### TASK DETAILS
Copy each line below that contains "aacc".

┌─ EXERCISE INPUT

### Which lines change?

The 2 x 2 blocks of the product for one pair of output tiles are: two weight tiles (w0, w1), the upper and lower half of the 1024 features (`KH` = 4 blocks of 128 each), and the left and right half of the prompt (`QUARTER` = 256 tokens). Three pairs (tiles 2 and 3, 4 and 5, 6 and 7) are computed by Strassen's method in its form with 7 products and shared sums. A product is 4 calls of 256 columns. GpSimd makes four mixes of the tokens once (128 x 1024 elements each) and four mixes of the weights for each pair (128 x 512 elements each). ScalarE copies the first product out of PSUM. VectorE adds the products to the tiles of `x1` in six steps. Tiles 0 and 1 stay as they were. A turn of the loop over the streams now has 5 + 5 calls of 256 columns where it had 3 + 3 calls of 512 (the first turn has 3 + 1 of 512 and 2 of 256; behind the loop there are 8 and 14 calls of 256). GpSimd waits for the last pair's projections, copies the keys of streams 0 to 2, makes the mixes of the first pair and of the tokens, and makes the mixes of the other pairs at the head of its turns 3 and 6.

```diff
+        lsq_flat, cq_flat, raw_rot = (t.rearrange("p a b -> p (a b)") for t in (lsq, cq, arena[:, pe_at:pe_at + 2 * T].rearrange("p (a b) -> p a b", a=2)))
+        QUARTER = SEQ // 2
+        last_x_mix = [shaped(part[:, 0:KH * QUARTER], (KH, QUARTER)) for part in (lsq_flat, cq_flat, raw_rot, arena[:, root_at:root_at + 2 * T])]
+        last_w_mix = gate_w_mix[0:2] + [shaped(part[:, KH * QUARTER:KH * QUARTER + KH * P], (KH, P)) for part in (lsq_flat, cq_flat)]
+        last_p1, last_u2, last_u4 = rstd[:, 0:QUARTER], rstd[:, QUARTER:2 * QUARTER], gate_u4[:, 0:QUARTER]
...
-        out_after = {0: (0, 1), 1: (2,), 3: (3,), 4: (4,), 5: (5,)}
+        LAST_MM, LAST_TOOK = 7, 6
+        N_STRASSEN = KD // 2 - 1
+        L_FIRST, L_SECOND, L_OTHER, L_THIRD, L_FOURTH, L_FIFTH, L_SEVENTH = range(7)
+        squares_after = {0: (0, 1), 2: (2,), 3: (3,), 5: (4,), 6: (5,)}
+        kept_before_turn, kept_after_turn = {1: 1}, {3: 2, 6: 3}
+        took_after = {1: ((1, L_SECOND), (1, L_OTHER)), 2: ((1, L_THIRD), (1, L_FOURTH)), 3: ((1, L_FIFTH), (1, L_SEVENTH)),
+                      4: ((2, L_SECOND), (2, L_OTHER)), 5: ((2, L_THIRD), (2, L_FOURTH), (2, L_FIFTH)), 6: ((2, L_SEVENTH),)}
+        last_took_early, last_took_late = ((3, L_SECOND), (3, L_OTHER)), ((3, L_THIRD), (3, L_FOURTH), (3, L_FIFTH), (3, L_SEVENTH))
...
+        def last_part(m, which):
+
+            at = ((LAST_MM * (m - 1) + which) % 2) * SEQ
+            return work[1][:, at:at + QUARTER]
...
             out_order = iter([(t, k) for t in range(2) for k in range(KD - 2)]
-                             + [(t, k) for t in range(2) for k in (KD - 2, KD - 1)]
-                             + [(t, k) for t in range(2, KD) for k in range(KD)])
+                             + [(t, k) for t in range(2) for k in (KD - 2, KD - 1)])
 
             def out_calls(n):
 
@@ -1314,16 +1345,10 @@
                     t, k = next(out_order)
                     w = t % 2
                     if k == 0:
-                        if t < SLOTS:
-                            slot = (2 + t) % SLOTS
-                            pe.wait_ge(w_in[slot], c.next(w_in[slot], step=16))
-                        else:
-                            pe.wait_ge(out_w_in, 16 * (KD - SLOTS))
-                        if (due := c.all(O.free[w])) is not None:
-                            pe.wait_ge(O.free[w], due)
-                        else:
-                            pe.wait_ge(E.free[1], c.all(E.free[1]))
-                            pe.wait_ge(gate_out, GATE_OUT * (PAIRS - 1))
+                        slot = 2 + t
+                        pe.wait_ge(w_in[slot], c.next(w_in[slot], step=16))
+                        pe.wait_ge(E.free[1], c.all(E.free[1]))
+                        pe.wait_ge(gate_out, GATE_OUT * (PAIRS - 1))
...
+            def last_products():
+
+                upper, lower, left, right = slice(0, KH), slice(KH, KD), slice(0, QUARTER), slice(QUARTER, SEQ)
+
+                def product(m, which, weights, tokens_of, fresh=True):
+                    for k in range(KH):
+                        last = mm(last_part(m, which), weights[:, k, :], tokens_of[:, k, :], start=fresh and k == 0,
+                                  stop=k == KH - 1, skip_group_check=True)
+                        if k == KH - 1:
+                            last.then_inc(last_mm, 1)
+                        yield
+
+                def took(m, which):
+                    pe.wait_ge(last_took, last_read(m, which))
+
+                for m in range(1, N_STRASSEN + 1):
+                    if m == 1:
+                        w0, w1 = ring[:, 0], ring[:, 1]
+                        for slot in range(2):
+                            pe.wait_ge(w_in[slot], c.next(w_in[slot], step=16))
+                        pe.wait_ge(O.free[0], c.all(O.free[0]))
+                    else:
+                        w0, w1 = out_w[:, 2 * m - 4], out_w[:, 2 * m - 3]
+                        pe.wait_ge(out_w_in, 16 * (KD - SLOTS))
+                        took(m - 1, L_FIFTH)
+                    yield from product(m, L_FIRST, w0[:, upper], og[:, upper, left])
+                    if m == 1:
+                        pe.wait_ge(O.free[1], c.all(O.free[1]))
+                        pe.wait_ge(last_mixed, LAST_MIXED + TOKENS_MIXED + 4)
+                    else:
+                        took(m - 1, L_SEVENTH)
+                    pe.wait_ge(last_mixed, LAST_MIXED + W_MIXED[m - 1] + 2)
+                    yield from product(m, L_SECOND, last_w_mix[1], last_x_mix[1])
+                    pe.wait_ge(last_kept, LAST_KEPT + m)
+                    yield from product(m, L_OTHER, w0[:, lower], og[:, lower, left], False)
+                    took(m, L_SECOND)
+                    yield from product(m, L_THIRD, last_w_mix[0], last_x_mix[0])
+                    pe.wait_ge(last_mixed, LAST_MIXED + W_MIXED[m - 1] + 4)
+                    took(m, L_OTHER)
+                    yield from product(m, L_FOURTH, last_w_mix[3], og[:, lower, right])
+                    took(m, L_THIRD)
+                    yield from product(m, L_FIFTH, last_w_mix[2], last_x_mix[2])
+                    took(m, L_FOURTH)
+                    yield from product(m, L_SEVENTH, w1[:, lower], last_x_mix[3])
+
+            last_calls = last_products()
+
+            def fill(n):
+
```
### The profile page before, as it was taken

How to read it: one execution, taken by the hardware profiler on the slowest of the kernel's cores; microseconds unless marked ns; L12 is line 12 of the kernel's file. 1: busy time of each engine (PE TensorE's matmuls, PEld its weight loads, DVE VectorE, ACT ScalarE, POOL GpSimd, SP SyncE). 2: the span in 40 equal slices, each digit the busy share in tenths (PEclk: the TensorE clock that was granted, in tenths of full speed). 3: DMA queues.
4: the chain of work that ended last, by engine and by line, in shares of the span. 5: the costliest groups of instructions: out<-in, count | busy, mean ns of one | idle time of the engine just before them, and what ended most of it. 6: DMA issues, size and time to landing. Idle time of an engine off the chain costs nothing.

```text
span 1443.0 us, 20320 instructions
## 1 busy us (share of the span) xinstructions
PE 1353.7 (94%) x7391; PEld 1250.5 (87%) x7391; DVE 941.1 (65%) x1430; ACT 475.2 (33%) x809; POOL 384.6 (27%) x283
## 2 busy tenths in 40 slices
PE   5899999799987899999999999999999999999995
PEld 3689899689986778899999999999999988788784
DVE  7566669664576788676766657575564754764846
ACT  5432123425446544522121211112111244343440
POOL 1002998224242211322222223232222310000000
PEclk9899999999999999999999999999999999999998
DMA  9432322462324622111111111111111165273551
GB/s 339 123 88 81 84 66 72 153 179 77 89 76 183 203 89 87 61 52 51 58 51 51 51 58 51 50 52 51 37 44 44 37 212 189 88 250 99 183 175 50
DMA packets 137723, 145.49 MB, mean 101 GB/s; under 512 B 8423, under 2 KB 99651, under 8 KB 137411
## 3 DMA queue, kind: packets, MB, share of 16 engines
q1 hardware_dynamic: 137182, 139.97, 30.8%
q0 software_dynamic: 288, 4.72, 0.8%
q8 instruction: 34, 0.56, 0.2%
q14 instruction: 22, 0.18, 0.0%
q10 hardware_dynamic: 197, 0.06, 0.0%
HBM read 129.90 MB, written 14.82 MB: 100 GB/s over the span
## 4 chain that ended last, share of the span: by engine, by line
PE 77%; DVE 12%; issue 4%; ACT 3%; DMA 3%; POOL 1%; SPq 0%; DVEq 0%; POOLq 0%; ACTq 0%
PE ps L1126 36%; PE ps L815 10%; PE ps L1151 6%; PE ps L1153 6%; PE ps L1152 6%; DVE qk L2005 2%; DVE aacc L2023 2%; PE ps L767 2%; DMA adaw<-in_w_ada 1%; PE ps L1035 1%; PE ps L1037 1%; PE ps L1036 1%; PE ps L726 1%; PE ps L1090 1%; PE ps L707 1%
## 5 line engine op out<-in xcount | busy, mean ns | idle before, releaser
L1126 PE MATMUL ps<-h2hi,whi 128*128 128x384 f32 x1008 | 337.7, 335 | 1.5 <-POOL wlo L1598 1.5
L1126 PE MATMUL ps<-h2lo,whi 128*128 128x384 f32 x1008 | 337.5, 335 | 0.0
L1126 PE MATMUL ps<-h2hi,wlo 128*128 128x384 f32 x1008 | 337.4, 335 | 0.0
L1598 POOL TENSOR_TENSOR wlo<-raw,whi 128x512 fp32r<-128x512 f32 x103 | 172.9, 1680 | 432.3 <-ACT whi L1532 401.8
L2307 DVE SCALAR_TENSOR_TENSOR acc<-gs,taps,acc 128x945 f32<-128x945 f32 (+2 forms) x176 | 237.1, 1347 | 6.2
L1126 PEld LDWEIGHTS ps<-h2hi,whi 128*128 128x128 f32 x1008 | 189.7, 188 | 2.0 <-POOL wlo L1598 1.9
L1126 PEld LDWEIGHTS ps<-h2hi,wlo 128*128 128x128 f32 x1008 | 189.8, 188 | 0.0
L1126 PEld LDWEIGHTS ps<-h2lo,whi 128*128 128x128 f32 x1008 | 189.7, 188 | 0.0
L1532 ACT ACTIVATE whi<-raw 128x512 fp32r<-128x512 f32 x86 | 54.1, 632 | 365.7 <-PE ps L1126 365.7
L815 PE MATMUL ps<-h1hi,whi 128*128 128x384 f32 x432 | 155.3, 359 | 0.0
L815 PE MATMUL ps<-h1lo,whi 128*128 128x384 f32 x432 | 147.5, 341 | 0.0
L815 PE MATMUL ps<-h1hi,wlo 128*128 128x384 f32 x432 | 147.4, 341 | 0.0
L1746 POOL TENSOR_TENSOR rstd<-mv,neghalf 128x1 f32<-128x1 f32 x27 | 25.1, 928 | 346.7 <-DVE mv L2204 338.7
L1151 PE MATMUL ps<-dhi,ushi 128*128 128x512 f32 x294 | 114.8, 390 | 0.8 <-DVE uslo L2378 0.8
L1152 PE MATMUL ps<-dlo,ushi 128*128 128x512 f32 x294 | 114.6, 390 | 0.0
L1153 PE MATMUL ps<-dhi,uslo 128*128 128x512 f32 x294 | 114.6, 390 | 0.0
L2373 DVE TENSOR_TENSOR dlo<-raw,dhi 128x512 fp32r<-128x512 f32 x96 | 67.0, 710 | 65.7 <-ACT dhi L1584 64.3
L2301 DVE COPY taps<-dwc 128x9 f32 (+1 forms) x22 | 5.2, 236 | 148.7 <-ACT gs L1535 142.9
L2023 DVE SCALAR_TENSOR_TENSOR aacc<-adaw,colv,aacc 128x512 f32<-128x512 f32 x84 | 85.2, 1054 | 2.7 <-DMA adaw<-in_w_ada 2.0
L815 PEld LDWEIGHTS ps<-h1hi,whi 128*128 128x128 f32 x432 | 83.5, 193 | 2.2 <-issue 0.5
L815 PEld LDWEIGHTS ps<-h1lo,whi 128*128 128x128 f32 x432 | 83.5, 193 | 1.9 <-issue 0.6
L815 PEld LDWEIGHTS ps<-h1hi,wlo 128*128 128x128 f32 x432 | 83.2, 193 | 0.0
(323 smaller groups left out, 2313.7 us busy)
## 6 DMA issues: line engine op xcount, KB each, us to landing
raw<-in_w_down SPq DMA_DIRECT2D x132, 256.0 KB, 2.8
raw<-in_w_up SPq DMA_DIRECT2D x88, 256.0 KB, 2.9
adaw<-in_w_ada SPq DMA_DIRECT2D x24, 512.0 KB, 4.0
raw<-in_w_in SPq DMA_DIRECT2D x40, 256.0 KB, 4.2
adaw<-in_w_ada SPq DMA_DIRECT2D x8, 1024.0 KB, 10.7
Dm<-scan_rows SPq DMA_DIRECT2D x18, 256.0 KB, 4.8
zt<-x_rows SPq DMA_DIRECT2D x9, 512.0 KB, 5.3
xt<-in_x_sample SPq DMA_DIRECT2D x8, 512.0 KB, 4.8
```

└─

### RESULT OF THIS TASK
PE ps L1126 36%; PE ps L815 10%; PE ps L1151 6%; PE ps L1153 6%; PE ps L1152 6%; DVE qk L2005 2%; DVE aacc L2023 2%; PE ps L767 2%; DMA adaw<-in_w_ada 1%; PE ps L1035 1%; PE ps L1037 1%; PE ps L1036 1%; PE ps L726 1%; PE ps L1090 1%; PE ps L707 1%
L2023 DVE SCALAR_TENSOR_TENSOR aacc<-adaw,colv,aacc 128x512 f32<-128x512 f32 x84 | 85.2, 1054 | 2.7 <-DMA adaw<-in_w_ada 2.0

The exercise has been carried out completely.